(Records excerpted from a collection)
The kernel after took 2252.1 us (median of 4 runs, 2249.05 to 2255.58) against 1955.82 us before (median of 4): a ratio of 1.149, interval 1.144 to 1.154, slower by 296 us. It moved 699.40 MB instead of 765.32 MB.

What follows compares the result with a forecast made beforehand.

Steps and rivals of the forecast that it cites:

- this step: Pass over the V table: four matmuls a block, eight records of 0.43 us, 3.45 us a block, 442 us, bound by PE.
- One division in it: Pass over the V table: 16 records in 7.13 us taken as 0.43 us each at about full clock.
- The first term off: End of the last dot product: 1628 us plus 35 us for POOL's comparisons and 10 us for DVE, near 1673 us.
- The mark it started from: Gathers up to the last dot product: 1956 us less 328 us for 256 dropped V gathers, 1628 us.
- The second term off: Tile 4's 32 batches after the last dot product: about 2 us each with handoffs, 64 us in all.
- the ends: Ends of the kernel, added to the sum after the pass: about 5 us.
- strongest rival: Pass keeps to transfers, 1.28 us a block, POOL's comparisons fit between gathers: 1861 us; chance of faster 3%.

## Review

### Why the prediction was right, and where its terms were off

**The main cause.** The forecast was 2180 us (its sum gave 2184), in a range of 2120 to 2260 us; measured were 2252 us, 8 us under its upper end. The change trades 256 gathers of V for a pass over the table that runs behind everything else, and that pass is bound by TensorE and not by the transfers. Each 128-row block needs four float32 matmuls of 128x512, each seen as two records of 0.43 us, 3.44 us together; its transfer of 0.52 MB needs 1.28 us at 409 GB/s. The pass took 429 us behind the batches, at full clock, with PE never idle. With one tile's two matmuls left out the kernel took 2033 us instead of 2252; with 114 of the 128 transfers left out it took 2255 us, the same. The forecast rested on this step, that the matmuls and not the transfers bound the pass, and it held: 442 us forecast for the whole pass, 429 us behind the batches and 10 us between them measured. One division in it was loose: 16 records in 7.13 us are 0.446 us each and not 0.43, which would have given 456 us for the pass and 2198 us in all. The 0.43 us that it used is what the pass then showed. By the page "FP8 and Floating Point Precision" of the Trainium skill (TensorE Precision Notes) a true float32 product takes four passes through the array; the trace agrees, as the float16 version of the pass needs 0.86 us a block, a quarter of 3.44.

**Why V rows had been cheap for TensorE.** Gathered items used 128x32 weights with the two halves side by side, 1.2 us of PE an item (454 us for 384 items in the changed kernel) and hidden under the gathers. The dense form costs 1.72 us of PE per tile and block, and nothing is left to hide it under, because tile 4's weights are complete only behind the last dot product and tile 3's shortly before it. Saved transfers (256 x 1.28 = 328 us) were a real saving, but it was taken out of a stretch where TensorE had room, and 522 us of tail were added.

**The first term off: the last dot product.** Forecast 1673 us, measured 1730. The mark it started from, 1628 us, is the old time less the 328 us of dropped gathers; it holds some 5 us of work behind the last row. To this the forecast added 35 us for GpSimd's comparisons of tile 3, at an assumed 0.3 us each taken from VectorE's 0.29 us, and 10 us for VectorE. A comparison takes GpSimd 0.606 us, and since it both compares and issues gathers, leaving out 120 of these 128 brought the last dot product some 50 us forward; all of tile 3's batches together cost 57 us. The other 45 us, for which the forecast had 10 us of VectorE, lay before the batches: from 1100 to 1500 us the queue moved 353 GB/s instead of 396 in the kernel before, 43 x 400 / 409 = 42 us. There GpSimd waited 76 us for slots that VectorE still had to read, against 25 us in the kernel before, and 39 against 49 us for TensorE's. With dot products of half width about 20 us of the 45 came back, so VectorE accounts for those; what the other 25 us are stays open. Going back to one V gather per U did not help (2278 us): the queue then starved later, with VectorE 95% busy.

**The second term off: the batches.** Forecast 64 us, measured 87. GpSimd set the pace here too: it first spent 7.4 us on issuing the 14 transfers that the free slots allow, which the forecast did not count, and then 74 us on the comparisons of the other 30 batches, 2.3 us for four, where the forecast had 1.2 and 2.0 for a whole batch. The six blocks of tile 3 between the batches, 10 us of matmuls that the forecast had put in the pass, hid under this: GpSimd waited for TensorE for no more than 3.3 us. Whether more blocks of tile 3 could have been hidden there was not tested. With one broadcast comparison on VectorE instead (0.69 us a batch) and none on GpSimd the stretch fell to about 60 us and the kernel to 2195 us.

§ **What you will do**: Word for word, please print every line from the beginning of the records to the line bearing "- The first", counting both ends and stopping there.

§ **Solved problem**:
The kernel after took 2252.1 us (median of 4 runs, 2249.05 to 2255.58) against 1955.82 us before (median of 4): a ratio of 1.149, interval 1.144 to 1.154, slower by 296 us. It moved 699.40 MB instead of 765.32 MB.

What follows compares the result with a forecast made beforehand.

Steps and rivals of the forecast that it cites:

- this step: Pass over the V table: four matmuls a block, eight records of 0.43 us, 3.45 us a block, 442 us, bound by PE.
- One division in it: Pass over the V table: 16 records in 7.13 us taken as 0.43 us each at about full clock.
- The first term off: End of the last dot product: 1628 us plus 35 us for POOL's comparisons and 10 us for DVE, near 1673 us.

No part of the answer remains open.